(Directions) Among the records, which lines hold the word "cannot"? Pick them out.

(Information supplied)

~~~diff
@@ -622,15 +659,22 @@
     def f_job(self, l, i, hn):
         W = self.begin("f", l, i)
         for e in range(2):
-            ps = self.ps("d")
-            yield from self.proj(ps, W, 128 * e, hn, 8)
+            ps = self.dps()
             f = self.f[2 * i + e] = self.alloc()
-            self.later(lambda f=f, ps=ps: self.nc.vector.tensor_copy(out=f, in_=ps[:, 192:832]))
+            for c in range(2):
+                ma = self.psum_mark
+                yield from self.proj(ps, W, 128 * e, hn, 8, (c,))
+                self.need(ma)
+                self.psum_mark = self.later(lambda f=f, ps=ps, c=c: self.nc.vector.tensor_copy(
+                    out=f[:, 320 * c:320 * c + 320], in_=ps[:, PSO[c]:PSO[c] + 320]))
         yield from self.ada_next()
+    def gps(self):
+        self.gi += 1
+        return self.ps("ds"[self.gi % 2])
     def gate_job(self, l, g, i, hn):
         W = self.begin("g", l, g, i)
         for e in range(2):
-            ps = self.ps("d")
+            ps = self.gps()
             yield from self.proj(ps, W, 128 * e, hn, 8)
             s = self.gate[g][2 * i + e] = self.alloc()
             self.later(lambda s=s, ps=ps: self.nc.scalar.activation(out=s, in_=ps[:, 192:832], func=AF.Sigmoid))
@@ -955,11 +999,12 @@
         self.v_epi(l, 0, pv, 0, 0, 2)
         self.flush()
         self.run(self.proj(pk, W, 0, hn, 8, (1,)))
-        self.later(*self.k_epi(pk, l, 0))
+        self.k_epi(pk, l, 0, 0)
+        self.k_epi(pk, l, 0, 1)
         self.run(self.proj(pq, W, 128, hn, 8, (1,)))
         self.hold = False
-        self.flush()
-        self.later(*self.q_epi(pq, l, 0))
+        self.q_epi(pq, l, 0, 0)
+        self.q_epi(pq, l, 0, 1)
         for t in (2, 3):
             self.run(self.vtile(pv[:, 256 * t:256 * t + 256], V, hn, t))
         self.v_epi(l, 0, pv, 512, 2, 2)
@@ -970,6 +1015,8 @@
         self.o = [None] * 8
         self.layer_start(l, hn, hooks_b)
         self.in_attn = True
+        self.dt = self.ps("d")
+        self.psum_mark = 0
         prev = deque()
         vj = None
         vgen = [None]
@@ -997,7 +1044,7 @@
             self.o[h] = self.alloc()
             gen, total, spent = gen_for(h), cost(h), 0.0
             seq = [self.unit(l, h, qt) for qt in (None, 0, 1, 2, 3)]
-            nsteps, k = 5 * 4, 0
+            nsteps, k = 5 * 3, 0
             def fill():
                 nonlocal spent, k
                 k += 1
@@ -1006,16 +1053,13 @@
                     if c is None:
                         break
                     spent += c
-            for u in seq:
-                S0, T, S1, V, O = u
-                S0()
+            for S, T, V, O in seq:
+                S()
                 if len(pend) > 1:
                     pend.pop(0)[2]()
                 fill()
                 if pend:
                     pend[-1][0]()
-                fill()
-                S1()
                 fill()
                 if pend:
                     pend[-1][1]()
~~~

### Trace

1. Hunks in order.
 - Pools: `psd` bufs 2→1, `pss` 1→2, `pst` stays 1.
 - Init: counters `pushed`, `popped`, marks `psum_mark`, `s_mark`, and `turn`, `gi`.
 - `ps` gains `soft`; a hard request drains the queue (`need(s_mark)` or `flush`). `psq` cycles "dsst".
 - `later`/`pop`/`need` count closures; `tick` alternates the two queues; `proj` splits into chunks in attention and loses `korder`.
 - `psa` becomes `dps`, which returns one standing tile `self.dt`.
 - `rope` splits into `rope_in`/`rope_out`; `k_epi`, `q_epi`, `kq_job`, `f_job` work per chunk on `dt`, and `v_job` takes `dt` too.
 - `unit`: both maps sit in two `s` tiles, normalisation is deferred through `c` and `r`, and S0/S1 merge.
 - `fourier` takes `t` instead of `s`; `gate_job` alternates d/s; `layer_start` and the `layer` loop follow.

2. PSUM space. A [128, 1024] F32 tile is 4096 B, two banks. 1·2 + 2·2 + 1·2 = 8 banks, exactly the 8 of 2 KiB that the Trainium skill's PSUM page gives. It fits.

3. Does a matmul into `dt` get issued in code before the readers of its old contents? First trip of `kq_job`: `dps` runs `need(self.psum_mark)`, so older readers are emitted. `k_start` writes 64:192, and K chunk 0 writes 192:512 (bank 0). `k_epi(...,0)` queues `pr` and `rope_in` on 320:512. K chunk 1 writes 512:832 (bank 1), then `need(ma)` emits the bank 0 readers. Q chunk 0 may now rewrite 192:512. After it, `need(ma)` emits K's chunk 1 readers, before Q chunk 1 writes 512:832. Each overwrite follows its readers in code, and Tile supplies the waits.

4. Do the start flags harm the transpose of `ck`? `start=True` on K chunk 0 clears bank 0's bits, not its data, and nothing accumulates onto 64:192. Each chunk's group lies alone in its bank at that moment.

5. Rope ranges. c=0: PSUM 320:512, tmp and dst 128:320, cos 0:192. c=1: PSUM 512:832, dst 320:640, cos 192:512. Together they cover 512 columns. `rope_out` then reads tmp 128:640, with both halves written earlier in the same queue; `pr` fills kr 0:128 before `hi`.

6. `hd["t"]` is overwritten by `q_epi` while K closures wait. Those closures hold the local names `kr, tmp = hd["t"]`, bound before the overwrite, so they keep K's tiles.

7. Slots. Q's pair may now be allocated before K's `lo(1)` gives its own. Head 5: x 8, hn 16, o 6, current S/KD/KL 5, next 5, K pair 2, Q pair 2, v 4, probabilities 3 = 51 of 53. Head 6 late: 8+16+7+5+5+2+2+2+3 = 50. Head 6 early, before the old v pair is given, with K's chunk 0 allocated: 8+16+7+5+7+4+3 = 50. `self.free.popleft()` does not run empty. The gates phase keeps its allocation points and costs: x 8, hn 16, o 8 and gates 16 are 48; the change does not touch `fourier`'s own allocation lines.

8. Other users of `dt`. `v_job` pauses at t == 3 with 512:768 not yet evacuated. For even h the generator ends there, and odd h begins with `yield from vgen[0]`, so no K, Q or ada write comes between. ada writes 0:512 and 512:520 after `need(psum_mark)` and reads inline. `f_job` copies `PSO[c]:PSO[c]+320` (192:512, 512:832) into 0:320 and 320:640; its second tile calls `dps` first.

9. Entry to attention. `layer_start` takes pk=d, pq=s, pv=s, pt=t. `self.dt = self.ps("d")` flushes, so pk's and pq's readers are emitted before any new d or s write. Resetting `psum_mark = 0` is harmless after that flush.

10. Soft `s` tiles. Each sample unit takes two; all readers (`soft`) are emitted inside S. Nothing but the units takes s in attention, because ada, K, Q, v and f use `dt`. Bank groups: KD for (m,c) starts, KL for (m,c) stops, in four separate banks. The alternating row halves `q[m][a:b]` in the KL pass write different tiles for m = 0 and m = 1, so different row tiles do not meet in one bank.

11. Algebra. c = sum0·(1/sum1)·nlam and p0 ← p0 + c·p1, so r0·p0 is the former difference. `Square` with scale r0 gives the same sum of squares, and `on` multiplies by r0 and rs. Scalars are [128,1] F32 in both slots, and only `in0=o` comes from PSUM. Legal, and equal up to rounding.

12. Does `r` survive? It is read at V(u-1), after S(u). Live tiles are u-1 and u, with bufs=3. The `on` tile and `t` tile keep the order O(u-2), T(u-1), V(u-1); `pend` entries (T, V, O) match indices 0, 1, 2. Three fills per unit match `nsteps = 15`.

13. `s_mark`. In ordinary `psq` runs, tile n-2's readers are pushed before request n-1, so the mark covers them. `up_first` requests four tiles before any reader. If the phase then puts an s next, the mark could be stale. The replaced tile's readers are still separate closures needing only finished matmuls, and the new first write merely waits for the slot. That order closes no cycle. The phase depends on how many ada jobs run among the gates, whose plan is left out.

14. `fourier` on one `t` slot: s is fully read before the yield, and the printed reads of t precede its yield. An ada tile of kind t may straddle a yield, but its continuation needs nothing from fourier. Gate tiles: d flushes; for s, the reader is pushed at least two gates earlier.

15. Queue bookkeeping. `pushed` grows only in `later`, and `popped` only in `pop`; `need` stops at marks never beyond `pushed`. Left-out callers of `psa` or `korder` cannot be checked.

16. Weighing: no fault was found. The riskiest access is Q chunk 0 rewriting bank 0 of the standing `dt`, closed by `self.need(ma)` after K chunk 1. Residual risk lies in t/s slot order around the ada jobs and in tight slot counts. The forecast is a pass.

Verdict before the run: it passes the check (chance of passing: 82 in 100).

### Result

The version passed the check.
==
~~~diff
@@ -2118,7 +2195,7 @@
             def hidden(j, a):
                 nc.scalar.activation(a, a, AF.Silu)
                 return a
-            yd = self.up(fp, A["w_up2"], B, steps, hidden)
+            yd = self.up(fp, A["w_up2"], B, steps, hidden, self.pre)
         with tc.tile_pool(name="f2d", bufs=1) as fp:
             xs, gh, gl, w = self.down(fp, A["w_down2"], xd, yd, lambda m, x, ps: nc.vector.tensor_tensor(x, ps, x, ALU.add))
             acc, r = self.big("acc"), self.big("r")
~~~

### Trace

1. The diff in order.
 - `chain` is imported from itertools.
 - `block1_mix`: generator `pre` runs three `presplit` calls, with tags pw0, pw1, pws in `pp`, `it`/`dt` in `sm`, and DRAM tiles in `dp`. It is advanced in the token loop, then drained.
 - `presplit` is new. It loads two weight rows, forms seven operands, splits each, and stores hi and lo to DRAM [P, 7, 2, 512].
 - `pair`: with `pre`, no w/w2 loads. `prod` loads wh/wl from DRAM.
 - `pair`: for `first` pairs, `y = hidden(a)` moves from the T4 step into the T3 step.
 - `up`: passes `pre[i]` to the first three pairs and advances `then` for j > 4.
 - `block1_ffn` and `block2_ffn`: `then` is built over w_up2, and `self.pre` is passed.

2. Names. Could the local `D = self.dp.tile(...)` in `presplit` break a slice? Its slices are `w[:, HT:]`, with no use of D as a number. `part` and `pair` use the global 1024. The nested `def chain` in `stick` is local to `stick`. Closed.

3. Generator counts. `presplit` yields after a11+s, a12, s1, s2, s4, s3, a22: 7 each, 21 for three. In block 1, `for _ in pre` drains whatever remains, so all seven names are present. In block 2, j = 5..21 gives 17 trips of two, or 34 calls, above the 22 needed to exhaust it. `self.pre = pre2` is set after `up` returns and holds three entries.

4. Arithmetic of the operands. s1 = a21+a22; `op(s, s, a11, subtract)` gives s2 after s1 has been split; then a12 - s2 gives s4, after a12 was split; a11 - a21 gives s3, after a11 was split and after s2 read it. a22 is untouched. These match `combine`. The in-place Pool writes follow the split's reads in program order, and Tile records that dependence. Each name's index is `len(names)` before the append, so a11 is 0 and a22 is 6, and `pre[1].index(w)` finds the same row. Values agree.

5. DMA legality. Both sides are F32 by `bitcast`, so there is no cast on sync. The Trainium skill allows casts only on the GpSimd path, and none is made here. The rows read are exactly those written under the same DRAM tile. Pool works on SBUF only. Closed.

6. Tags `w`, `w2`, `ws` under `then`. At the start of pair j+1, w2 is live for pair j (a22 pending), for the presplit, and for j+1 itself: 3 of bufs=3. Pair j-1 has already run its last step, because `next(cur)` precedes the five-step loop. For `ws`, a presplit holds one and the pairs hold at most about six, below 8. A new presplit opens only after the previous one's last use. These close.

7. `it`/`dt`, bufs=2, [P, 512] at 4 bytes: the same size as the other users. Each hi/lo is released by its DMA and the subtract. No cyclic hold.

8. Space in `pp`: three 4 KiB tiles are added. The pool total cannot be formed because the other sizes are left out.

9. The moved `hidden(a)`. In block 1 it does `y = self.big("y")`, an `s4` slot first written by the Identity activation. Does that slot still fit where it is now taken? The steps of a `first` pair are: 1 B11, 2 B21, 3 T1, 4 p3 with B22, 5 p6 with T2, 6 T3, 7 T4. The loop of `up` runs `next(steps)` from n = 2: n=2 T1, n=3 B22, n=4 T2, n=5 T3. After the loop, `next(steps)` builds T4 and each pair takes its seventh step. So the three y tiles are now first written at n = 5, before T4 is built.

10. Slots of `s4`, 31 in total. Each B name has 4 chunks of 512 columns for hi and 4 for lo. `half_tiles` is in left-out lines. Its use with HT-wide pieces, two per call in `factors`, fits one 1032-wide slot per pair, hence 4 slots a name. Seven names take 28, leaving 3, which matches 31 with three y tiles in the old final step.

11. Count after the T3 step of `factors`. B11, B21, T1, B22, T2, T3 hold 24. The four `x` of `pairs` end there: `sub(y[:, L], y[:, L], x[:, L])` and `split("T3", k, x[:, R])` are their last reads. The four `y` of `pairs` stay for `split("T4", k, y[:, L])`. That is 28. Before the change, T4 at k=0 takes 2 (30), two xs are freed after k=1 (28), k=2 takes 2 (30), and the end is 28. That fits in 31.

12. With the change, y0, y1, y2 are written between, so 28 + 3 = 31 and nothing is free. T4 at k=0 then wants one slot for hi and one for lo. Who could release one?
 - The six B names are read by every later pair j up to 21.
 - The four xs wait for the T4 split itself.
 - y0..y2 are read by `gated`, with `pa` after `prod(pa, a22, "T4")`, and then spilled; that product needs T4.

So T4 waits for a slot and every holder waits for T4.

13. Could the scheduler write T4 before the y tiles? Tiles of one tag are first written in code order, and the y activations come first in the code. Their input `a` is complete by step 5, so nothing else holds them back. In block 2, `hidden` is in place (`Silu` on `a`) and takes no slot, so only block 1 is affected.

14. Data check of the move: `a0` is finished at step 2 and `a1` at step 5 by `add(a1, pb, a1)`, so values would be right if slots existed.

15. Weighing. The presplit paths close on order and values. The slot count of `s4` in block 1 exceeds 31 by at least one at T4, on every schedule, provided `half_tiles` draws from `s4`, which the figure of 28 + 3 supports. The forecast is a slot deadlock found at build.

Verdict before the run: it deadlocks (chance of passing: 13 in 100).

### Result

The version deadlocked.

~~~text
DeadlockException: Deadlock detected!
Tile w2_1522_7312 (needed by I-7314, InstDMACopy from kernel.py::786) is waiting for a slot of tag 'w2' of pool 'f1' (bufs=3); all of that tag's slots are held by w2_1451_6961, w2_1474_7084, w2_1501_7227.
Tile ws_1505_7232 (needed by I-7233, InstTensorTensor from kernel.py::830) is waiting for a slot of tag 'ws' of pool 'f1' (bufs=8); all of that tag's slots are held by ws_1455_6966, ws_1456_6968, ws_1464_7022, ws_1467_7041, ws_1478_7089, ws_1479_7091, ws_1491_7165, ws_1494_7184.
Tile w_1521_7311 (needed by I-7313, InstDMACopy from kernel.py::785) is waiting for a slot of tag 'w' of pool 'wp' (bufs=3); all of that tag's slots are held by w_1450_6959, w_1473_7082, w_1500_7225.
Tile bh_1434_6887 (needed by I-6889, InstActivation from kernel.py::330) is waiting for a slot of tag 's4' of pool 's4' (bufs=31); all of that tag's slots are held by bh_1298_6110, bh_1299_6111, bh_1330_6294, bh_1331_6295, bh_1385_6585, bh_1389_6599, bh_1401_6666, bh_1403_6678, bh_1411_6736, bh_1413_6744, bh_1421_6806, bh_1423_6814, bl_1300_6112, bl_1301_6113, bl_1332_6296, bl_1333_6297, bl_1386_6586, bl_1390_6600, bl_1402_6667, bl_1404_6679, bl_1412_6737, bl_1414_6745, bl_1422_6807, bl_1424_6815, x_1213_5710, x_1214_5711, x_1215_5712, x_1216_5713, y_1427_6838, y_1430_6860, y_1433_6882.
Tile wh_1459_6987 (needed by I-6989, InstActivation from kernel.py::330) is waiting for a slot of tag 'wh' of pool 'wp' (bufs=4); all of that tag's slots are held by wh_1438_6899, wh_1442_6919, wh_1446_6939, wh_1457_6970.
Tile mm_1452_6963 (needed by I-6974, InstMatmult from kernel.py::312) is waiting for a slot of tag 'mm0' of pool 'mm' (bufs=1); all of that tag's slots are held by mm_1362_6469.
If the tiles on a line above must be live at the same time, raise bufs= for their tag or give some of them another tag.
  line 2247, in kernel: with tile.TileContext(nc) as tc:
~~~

(Response to the exercise)
15. Queue bookkeeping. `pushed` grows only in `later`, and `popped` only in `pop`; `need` stops at marks never beyond `pushed`. Left-out callers of `psa` or `korder` cannot be checked.
8. Space in `pp`: three 4 KiB tiles are added. The pool total cannot be formed because the other sizes are left out.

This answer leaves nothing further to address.